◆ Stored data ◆
Start of Block
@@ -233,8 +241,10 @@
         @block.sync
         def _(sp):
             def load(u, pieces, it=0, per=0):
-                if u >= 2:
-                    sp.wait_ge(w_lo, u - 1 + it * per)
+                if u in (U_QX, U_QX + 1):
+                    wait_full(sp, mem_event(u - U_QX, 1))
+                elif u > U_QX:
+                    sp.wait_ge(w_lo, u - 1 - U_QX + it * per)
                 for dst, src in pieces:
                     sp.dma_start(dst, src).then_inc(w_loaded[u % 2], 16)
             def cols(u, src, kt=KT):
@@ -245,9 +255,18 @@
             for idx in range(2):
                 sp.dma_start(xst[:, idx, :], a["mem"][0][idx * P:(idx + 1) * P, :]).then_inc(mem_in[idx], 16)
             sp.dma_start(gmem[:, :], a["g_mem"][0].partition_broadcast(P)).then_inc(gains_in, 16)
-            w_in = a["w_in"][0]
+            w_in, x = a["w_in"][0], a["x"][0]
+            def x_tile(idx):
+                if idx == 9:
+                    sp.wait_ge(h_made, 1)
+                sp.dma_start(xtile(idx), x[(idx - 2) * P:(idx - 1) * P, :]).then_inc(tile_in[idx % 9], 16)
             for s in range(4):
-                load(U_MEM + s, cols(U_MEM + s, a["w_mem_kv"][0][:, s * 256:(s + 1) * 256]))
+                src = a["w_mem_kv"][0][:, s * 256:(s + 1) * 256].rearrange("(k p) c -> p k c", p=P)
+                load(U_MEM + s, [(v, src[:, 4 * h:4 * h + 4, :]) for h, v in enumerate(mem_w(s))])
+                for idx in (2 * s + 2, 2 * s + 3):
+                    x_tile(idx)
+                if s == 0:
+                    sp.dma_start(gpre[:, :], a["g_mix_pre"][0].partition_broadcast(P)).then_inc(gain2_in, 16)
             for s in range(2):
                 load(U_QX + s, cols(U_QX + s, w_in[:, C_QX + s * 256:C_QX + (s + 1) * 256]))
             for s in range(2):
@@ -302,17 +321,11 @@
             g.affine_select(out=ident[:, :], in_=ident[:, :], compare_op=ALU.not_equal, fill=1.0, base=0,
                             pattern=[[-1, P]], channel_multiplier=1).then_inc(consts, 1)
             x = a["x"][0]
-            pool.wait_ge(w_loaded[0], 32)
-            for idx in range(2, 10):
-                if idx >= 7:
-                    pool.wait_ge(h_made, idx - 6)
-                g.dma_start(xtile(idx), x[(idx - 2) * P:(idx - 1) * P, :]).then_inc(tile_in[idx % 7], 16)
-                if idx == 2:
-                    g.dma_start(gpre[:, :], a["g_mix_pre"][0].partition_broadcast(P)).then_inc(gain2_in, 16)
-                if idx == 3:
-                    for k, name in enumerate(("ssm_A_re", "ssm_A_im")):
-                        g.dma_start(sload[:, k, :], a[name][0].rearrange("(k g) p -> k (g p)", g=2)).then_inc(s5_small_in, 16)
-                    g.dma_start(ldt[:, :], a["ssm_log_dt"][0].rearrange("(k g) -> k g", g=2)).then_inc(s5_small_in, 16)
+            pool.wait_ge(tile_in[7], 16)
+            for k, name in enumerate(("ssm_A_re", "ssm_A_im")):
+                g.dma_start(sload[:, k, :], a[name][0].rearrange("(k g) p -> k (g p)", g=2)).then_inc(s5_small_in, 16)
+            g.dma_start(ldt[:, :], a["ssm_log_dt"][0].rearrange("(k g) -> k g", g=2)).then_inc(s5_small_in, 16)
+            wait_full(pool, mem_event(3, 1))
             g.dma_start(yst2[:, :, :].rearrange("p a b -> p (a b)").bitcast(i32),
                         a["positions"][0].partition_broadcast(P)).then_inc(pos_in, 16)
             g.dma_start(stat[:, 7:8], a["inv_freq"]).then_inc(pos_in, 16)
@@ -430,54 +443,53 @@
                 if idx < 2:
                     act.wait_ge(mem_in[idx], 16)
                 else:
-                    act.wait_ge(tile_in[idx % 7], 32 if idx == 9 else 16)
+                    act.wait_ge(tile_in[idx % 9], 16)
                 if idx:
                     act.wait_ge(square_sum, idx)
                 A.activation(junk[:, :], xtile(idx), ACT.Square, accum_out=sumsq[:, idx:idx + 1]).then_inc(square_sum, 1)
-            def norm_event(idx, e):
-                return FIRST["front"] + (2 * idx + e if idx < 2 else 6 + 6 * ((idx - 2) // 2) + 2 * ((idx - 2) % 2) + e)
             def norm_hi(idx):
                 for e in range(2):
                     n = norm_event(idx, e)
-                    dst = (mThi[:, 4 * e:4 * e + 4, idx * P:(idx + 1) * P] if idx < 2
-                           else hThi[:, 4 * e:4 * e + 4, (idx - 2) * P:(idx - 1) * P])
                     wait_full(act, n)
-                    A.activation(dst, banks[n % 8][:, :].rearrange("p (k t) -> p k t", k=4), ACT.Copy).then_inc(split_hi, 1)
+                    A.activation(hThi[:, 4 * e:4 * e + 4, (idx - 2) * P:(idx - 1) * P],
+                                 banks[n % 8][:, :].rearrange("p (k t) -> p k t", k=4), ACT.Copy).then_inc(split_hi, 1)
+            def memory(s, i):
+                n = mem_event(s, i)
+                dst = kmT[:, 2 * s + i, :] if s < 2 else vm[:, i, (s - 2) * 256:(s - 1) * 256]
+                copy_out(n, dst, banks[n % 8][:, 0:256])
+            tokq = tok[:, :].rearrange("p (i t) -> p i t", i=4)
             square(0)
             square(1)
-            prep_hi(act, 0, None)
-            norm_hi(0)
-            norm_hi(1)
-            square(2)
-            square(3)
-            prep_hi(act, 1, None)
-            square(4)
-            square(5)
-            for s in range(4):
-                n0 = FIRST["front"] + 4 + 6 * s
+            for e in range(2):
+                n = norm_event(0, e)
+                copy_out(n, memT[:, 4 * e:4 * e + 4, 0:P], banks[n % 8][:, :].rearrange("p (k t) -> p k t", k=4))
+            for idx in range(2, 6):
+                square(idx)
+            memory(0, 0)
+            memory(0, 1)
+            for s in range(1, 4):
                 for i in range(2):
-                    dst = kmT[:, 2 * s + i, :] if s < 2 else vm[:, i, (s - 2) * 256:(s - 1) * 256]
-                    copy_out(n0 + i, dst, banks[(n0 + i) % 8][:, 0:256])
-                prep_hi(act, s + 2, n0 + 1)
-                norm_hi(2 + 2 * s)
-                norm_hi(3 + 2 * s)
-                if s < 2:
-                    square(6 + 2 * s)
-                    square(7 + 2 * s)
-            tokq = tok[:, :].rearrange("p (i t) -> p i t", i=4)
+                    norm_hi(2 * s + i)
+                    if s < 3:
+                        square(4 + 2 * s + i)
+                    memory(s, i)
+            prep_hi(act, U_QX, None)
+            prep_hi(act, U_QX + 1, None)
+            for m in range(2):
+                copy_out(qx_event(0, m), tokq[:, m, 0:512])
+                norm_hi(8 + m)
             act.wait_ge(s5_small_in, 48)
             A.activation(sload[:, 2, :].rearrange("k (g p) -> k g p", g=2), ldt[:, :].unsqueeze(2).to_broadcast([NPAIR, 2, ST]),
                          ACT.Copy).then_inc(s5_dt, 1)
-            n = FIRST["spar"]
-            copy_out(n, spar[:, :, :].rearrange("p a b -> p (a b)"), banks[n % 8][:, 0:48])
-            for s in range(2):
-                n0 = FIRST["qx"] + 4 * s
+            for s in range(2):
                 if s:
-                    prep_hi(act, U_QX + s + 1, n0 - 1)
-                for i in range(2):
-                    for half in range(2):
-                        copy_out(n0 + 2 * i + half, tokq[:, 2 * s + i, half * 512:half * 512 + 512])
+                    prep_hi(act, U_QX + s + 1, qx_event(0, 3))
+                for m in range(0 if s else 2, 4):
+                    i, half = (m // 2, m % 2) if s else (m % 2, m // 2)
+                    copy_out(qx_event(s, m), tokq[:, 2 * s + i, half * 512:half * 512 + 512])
End of Block
◆ Exercise objective ◆
All lines from the top of the data through the line containing "for dst, src" need to be retyped exactly, and nothing more.

◆ Reply ◆
@@ -233,8 +241,10 @@
         @block.sync
         def _(sp):
             def load(u, pieces, it=0, per=0):
-                if u >= 2:
-                    sp.wait_ge(w_lo, u - 1 + it * per)
+                if u in (U_QX, U_QX + 1):
+                    wait_full(sp, mem_event(u - U_QX, 1))
+                elif u > U_QX:
+                    sp.wait_ge(w_lo, u - 1 - U_QX + it * per)
                 for dst, src in pieces:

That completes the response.